* The task: Scan the records for "loops" and copy each line that contains it.

━━ Data shown

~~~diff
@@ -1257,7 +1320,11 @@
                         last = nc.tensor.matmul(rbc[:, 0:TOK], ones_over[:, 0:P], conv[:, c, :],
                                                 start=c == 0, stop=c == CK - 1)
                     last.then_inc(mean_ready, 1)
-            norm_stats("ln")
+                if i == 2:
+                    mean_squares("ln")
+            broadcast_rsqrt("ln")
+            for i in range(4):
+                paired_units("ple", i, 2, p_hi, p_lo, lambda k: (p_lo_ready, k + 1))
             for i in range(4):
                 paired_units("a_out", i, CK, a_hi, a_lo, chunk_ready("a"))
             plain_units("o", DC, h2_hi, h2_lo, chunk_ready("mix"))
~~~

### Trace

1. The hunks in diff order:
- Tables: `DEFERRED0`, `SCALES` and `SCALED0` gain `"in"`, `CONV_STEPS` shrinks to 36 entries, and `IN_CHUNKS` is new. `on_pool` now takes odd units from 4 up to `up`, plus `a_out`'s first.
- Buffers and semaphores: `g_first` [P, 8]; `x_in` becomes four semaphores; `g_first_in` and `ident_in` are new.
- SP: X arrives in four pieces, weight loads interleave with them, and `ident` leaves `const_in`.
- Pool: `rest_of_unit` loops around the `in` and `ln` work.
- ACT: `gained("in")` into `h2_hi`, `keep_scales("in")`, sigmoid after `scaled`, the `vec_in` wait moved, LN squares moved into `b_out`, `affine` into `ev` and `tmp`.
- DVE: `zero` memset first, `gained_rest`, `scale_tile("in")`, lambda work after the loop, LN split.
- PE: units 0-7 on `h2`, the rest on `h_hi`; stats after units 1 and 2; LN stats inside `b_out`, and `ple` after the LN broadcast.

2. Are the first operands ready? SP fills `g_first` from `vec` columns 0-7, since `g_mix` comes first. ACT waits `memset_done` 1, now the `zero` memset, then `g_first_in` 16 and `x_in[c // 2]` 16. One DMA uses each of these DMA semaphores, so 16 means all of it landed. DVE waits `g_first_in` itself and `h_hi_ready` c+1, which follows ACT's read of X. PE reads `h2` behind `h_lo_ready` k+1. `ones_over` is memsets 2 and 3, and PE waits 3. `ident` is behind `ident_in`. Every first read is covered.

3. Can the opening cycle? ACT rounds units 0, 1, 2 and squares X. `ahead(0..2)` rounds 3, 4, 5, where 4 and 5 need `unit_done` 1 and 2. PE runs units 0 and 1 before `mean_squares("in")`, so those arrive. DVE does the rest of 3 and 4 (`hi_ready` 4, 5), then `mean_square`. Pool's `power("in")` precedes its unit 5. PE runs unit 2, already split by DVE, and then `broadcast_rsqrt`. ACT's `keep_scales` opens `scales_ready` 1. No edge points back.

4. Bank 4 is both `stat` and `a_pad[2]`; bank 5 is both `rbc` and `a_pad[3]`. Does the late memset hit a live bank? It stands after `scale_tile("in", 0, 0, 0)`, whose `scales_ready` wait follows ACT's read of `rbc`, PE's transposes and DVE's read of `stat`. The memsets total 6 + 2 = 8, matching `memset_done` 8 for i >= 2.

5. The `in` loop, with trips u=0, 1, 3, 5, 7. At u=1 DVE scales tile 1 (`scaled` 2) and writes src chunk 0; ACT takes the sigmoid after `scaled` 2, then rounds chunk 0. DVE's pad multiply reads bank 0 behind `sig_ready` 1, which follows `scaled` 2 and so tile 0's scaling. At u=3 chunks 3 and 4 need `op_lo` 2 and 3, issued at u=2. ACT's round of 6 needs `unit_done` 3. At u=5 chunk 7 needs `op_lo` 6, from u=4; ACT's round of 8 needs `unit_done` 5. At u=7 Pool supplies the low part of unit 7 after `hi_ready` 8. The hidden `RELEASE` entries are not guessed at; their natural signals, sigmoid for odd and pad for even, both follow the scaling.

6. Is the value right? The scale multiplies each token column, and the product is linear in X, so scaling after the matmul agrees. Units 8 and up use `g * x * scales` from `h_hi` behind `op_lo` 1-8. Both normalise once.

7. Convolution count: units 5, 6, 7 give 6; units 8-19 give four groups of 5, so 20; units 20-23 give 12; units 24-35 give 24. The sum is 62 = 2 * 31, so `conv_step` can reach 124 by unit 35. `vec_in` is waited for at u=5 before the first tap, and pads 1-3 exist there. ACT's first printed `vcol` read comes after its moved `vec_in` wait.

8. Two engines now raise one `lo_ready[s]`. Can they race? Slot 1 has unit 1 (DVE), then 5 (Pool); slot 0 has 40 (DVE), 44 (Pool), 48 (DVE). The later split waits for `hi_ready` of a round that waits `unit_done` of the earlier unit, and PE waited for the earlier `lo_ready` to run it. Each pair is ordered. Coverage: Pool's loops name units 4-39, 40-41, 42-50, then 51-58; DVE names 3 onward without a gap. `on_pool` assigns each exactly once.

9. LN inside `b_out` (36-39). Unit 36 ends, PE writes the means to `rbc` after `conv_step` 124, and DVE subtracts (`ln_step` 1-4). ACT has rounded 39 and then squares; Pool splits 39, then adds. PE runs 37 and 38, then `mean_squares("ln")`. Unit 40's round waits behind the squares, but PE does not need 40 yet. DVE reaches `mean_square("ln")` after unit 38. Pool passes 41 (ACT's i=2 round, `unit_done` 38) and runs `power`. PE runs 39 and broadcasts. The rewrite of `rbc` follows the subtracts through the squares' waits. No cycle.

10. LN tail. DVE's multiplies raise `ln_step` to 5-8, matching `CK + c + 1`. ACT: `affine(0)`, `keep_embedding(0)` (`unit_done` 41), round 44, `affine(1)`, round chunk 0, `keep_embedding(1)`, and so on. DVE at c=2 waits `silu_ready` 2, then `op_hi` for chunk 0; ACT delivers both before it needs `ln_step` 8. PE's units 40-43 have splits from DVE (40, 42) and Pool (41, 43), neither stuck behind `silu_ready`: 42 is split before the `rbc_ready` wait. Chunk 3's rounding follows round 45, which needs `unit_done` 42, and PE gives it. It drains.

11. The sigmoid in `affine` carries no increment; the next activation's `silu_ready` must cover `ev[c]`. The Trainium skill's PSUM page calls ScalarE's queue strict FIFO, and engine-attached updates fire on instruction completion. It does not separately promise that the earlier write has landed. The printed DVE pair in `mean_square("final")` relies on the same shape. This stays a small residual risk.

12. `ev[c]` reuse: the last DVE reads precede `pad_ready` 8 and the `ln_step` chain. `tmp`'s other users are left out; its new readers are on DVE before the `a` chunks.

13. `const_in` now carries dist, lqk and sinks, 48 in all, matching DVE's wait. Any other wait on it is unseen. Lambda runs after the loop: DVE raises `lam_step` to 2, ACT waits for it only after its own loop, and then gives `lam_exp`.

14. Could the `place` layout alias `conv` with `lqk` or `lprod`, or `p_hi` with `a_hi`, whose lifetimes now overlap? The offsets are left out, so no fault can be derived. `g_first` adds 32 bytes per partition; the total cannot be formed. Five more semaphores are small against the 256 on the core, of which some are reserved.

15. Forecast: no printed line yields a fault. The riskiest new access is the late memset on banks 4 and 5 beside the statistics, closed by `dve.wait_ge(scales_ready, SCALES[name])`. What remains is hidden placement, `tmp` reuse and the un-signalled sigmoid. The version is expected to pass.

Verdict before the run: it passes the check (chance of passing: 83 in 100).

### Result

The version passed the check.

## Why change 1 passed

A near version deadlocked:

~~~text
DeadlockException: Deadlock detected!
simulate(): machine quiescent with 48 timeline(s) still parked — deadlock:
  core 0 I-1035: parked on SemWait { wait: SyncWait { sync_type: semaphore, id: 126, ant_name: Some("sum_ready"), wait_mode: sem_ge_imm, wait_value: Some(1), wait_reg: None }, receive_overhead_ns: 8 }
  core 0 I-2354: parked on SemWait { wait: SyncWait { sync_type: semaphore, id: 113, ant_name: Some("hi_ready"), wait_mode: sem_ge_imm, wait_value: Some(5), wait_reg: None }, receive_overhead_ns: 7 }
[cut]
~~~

━━━━

* Finished task:
- Pool: `rest_of_unit` loops around the `in` and `ln` work.
8. Two engines now raise one `lo_ready[s]`. Can they race? Slot 1 has unit 1 (DVE), then 5 (Pool); slot 0 has 40 (DVE), 44 (Pool), 48 (DVE). The later split waits for `hi_ready` of a round that waits `unit_done` of the earlier unit, and PE waited for the earlier `lo_ready` to run it. Each pair is ordered. Coverage: Pool's loops name units 4-39, 40-41, 42-50, then 51-58; DVE names 3 onward without a gap. `on_pool` assigns each exactly once.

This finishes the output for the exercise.